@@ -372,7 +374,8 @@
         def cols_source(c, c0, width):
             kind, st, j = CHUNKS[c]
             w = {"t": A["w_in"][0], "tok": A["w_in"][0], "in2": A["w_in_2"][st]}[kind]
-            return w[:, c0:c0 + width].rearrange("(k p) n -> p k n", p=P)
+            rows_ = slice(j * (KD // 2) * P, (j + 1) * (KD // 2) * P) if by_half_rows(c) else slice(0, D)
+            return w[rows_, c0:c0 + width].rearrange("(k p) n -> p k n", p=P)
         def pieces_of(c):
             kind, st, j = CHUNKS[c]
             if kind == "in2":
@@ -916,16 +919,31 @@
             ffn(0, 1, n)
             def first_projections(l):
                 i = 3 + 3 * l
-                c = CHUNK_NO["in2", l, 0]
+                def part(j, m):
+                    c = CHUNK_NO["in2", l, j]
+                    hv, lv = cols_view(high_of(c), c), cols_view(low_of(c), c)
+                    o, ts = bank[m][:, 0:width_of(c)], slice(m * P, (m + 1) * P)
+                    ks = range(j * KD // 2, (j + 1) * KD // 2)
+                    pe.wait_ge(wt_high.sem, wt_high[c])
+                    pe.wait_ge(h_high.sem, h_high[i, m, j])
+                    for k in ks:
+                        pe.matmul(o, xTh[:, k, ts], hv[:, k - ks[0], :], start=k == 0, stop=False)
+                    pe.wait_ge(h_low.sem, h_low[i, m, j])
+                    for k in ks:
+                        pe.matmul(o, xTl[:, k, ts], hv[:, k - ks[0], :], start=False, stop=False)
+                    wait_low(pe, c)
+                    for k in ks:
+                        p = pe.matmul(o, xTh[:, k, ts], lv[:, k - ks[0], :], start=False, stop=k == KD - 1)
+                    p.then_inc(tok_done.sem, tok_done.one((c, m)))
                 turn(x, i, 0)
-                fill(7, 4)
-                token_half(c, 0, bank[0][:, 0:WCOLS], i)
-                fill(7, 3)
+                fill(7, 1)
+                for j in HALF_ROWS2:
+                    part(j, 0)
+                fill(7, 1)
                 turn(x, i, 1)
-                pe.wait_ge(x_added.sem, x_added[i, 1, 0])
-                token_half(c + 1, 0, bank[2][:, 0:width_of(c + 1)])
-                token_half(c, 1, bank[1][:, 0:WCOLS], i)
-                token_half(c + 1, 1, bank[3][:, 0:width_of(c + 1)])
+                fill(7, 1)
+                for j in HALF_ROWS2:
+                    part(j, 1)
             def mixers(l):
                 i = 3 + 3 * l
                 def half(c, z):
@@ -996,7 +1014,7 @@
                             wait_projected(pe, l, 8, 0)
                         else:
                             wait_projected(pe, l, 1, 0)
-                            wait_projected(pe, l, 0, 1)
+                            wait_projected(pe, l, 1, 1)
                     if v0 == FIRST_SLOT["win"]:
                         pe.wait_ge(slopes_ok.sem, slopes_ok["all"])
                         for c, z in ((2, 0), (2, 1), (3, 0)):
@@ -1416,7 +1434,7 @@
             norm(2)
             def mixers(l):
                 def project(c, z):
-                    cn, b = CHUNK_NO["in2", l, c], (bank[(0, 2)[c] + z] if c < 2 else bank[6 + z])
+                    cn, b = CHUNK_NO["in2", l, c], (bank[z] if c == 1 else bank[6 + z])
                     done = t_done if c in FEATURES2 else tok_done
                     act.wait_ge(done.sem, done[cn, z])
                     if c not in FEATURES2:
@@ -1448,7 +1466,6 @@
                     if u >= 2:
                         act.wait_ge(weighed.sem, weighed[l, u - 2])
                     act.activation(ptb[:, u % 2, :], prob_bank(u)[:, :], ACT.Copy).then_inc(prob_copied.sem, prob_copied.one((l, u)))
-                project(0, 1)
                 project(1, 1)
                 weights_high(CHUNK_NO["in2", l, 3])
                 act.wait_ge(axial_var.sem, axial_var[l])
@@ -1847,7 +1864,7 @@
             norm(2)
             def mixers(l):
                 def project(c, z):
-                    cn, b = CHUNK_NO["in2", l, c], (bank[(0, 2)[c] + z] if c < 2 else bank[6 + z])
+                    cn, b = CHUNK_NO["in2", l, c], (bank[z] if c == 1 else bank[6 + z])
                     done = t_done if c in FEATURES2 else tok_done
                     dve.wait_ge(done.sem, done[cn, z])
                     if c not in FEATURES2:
* * *
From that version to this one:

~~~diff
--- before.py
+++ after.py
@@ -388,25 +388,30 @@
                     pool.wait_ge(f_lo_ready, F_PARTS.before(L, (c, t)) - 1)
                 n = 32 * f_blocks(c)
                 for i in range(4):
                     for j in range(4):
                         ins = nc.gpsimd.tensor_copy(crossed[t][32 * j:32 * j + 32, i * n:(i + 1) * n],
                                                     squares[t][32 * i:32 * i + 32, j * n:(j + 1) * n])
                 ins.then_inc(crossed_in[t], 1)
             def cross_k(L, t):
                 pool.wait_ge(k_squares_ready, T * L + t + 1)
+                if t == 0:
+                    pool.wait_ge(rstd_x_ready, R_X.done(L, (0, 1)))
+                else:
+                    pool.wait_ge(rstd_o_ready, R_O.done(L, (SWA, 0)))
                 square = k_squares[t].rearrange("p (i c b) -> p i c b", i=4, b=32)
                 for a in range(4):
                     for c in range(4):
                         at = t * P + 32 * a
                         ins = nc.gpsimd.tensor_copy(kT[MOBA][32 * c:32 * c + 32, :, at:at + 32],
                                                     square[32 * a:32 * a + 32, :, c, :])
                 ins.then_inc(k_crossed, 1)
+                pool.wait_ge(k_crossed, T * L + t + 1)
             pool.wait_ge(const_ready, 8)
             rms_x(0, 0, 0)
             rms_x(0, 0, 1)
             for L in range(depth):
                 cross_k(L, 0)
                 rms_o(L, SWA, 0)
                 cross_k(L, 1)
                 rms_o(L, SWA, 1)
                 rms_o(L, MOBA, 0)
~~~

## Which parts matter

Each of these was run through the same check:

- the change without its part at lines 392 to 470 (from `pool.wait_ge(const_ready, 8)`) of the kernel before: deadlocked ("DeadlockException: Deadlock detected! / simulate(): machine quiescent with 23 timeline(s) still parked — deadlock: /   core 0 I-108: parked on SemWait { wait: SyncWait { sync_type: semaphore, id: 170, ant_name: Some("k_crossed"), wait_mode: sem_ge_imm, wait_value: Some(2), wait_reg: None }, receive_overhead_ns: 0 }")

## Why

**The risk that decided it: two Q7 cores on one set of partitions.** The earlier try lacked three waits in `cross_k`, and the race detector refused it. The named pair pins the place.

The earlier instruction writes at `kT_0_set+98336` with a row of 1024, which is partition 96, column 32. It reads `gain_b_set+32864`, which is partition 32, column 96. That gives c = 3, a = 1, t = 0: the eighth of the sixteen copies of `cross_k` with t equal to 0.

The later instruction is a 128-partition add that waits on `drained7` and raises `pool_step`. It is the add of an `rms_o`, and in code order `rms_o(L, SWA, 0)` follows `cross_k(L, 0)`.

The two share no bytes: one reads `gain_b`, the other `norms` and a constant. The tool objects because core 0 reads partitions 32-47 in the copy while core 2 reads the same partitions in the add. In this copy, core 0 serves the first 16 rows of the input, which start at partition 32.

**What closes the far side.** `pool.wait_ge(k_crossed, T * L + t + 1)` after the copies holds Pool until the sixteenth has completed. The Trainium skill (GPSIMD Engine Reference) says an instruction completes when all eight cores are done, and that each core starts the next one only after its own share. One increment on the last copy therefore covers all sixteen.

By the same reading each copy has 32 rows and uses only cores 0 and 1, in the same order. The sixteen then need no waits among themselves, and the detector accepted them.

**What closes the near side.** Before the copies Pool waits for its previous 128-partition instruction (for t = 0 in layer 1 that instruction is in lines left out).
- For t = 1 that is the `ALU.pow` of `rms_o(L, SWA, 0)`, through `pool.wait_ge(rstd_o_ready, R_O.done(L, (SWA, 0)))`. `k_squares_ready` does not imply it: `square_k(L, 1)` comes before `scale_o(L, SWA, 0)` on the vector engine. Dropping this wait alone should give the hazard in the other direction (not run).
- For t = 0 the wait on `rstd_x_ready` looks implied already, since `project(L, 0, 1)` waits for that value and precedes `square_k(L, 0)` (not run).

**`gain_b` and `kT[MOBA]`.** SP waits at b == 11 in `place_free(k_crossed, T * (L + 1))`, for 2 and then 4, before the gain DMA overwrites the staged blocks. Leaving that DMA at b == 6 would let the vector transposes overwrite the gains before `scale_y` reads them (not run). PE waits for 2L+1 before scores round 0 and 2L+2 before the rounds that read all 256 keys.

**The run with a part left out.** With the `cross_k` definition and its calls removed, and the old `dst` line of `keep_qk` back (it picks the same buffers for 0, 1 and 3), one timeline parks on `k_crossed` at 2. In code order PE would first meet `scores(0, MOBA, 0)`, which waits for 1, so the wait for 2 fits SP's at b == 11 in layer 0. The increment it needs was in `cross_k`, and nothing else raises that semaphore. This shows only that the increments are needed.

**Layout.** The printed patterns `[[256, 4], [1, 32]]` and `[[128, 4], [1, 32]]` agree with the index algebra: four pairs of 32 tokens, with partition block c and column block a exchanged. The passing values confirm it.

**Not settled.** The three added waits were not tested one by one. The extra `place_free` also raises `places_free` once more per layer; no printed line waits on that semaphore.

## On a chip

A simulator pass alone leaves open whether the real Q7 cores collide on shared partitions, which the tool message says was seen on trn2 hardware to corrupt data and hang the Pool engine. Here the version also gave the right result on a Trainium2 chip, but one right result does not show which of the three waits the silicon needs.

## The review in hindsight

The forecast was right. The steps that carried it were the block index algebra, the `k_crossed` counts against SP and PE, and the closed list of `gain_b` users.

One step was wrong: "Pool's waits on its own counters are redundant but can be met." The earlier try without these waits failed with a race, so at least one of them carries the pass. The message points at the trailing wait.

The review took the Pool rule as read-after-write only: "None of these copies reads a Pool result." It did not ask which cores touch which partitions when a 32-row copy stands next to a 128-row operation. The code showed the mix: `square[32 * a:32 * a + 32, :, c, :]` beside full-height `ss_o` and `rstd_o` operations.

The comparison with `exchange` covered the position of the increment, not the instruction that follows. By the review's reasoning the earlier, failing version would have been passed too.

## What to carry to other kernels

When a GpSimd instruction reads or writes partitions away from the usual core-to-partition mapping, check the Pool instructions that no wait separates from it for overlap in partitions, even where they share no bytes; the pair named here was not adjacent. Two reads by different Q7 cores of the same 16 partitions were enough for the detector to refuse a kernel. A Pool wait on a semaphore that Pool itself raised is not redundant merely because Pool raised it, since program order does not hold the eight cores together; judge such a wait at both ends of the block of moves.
* * *
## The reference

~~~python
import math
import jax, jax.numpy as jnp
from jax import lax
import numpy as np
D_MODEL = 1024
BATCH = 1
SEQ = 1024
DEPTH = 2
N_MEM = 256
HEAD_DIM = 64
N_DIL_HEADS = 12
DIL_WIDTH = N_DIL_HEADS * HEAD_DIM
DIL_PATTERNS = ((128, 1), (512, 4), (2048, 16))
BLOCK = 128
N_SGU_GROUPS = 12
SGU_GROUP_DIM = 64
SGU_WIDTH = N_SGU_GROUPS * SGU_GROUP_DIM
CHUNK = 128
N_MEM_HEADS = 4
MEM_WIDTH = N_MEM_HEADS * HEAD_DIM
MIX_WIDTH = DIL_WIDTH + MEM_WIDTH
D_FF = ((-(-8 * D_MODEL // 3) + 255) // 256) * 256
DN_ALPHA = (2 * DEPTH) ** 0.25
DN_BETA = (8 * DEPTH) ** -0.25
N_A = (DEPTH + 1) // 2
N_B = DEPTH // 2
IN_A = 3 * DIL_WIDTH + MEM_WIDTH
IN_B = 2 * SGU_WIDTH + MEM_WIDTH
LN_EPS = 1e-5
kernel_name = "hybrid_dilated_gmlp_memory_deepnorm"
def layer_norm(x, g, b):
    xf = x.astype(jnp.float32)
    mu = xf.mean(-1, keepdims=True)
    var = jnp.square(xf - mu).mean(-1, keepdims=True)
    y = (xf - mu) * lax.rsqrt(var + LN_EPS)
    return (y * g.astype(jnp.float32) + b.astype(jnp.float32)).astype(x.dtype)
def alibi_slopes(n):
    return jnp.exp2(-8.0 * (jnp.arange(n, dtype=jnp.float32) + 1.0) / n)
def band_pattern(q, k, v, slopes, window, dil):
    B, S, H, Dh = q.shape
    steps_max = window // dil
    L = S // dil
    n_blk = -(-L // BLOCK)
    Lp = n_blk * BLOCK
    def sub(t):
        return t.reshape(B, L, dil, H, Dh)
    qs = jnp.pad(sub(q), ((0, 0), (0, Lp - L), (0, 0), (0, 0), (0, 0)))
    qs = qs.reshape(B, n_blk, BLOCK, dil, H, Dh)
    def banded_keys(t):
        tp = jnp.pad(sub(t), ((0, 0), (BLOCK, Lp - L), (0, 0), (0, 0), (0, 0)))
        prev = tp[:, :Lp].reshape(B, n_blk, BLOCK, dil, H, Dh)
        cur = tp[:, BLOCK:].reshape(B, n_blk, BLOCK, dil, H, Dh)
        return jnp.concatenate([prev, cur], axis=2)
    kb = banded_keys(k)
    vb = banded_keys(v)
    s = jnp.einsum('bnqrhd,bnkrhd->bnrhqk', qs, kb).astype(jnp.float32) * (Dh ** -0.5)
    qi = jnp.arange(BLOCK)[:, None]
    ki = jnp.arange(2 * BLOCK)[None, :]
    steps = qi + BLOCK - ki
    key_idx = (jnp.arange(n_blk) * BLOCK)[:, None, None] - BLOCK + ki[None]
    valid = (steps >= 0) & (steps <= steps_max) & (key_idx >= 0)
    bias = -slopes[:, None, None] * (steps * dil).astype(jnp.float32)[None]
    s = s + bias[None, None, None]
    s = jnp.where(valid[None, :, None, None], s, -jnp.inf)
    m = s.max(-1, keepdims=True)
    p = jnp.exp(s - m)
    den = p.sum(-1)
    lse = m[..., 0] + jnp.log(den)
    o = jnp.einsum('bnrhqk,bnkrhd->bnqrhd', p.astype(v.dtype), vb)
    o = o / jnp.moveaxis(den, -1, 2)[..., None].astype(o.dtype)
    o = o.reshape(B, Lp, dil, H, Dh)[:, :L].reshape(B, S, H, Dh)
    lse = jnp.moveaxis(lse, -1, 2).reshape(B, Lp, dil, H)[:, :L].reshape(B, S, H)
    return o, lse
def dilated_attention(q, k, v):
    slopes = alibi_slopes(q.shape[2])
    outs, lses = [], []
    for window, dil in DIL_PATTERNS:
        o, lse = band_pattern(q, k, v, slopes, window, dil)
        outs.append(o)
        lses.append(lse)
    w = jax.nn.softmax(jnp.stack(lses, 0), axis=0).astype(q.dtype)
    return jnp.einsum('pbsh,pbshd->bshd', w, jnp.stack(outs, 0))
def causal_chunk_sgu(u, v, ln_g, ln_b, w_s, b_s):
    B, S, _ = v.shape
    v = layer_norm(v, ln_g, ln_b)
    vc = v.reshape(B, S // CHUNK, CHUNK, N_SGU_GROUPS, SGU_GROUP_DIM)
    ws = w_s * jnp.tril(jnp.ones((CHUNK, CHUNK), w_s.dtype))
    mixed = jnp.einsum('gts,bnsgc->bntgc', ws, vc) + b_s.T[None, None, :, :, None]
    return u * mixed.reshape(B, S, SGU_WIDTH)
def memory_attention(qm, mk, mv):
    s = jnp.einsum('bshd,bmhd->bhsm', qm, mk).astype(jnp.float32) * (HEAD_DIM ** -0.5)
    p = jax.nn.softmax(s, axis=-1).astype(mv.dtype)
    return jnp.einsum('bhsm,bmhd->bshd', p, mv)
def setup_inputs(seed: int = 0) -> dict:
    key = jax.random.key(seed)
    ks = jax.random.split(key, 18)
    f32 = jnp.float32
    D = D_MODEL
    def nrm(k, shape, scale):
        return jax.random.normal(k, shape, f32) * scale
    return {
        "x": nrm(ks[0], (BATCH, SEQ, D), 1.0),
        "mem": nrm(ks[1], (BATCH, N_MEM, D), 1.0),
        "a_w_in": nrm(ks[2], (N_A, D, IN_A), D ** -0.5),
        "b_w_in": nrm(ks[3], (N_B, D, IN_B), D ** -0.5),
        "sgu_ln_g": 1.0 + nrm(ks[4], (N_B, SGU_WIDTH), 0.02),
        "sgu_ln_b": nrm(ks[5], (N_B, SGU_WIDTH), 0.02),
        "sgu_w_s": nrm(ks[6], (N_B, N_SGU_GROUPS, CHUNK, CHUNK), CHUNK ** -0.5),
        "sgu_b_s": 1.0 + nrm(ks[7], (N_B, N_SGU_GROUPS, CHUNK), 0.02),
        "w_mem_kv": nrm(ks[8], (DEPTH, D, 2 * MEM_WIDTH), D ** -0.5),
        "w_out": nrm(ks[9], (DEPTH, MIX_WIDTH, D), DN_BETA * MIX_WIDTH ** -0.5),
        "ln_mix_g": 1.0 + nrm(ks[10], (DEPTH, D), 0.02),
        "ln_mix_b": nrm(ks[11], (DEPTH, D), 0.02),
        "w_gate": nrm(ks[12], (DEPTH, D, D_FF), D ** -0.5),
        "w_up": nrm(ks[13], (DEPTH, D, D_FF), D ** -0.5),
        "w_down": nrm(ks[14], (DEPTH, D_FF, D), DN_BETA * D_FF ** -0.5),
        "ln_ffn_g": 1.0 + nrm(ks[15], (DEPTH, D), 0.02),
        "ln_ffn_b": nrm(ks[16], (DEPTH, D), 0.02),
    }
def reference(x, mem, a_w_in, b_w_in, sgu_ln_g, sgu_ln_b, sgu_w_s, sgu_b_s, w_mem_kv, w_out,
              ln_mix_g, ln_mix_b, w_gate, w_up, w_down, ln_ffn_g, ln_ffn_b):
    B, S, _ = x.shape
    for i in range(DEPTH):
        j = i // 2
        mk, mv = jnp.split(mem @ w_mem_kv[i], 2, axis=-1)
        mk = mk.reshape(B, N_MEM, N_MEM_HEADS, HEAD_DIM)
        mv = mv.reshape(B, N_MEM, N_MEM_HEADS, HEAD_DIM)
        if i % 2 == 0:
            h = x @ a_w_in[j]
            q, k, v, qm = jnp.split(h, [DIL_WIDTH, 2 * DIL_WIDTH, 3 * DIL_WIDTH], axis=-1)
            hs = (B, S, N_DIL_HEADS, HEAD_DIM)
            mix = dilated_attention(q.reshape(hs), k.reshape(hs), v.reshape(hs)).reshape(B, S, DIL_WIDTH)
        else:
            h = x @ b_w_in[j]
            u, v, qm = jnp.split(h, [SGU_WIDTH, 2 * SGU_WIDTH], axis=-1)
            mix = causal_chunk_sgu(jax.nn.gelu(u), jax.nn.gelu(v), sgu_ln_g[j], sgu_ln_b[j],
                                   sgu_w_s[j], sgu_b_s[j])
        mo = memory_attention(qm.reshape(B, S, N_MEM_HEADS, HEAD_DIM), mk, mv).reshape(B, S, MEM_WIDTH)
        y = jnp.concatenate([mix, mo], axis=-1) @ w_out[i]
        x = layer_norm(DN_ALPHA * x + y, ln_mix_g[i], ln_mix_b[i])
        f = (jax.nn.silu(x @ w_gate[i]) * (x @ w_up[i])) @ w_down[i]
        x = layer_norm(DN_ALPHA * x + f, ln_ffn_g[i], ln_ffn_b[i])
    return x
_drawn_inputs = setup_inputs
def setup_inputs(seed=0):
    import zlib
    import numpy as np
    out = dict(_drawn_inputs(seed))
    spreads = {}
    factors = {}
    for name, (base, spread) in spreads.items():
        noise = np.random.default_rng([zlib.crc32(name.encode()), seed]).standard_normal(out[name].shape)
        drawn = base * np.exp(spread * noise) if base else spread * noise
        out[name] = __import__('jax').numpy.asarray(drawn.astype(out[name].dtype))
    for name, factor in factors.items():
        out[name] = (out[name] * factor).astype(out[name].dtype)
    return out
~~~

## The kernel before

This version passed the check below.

> _TASK REQUIREMENTS_: Set down exactly the lines of the data above, beginning with the line that has "p = jnp.exp(s - m)" and ending with the line that has "return jnp.einsum('pbsh,pbshd->bshd', w, jnp.stack(outs, 0))", and no others.

> _SOLVED EXERCISE_:
    p = jnp.exp(s - m)
    den = p.sum(-1)
    lse = m[..., 0] + jnp.log(den)
    o = jnp.einsum('bnrhqk,bnkrhd->bnqrhd', p.astype(v.dtype), vb)
    o = o / jnp.moveaxis(den, -1, 2)[..., None].astype(o.dtype)
    o = o.reshape(B, Lp, dil, H, Dh)[:, :L].reshape(B, S, H, Dh)
    lse = jnp.moveaxis(lse, -1, 2).reshape(B, Lp, dil, H)[:, :L].reshape(B, S, H)
    return o, lse
def dilated_attention(q, k, v):
    slopes = alibi_slopes(q.shape[2])
    outs, lses = [], []
    for window, dil in DIL_PATTERNS:
        o, lse = band_pattern(q, k, v, slopes, window, dil)
        outs.append(o)
        lses.append(lse)
    w = jax.nn.softmax(jnp.stack(lses, 0), axis=0).astype(q.dtype)
    return jnp.einsum('pbsh,pbshd->bshd', w, jnp.stack(outs, 0))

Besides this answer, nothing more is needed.